▶ _Description of the task_: Each line in the records that mentions the word "waiting" needs to be listed.
Segment Start: Records to use
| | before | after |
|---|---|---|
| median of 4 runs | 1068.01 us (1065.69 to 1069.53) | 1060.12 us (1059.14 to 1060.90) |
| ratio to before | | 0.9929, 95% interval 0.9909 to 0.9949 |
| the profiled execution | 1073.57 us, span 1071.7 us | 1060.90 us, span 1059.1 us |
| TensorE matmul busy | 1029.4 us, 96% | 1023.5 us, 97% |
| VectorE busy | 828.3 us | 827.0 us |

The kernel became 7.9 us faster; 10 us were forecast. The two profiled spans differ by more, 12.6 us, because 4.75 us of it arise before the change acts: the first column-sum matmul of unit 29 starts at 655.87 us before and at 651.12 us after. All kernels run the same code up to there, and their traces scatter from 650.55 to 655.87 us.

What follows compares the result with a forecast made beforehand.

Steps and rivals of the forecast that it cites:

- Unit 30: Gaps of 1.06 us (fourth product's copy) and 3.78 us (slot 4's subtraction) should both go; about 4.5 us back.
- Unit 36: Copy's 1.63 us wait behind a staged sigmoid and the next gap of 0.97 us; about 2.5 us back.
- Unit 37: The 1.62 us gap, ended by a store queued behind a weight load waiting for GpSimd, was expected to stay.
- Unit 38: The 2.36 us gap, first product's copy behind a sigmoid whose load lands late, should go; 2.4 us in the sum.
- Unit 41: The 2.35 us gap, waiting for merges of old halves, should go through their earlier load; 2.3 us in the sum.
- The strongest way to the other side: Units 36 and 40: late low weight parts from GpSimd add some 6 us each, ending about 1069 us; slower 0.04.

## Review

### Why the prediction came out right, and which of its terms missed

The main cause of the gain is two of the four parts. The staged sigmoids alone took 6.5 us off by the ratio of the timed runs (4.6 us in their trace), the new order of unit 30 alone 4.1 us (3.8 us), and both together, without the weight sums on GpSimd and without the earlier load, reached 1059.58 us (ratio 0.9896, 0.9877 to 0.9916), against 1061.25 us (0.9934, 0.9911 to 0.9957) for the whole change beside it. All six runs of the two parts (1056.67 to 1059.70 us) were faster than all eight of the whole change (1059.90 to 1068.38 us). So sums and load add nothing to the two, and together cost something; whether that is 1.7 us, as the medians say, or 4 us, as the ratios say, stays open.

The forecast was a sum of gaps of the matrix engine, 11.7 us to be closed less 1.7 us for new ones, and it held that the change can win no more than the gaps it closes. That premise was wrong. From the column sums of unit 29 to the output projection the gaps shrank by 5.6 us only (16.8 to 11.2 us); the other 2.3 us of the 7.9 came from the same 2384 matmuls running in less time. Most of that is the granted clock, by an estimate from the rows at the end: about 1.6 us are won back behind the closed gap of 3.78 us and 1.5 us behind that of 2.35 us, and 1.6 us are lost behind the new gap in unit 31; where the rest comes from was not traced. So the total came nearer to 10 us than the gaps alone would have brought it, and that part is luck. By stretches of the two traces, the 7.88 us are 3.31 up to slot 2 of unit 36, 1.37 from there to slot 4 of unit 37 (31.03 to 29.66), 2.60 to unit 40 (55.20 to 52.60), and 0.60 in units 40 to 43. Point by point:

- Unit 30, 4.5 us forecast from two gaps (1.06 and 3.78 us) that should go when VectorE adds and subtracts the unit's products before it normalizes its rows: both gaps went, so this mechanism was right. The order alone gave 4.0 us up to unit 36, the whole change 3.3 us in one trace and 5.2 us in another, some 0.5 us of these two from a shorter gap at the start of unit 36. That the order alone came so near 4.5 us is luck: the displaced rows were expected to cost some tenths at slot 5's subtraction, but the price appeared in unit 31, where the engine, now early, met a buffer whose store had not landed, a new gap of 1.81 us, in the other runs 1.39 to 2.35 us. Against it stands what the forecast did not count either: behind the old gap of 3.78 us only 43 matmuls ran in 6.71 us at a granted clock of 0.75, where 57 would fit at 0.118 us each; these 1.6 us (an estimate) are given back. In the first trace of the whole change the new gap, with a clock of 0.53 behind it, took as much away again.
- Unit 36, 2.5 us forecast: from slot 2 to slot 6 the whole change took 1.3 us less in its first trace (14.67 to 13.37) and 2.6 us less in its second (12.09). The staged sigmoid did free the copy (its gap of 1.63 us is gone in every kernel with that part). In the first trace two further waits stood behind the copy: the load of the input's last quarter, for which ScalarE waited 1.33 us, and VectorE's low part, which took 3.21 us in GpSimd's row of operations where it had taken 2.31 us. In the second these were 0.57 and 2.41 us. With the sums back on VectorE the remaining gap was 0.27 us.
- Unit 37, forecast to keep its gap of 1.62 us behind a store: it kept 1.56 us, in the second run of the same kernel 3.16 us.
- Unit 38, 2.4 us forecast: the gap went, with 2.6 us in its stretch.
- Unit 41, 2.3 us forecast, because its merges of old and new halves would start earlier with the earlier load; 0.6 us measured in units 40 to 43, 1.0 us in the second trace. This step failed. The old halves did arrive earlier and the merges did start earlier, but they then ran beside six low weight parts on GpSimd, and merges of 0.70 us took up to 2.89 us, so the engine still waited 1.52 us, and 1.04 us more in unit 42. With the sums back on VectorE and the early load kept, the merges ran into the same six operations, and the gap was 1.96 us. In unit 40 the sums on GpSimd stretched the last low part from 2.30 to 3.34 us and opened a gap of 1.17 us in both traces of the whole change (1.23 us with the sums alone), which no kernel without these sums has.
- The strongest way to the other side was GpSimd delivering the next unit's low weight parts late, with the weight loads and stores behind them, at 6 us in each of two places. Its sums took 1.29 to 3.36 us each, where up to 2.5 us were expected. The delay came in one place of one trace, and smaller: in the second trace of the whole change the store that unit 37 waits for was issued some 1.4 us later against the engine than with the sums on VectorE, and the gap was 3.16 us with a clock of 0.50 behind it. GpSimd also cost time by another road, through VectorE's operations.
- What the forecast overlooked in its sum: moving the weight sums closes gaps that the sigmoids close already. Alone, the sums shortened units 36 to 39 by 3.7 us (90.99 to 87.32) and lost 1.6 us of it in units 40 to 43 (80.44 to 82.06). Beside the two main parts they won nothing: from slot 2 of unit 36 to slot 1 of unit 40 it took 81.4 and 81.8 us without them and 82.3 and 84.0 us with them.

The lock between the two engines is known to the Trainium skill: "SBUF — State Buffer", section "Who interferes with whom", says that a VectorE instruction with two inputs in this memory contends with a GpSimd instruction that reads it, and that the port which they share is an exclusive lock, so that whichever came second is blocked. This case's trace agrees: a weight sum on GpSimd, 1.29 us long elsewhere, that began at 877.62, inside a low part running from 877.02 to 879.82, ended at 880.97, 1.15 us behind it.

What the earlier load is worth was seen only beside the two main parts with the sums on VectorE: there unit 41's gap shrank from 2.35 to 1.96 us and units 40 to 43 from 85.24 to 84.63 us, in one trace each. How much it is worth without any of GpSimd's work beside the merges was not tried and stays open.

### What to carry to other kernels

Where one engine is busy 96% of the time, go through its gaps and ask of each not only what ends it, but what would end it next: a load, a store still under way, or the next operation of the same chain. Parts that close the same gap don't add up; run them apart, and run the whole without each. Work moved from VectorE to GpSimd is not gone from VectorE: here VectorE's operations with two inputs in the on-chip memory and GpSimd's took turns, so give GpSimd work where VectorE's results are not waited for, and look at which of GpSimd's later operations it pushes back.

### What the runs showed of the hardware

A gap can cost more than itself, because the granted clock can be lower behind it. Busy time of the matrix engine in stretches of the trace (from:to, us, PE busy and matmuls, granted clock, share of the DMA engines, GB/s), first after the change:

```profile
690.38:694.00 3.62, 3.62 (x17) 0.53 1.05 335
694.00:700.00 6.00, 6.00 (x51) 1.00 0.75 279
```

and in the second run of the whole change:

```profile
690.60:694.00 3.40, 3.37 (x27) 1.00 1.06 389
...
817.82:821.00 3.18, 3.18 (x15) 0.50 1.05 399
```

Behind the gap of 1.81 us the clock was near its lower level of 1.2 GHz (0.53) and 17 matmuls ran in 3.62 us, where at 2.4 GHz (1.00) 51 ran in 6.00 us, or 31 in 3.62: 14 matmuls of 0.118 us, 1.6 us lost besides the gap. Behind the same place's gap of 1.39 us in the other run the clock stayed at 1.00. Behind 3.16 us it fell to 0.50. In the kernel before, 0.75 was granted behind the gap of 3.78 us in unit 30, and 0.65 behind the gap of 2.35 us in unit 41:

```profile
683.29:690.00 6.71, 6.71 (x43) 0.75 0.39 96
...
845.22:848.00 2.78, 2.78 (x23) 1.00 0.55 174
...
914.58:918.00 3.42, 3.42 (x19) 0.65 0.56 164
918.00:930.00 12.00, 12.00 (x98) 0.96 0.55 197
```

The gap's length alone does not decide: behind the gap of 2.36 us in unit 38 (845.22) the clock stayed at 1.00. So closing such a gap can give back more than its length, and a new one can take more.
Segment End: Records to use
▶ _Task response_:
- Unit 37: The 1.62 us gap, ended by a store queued behind a weight load waiting for GpSimd, was expected to stay.
- Unit 41: The 2.35 us gap, waiting for merges of old halves, should go through their earlier load; 2.3 us in the sum.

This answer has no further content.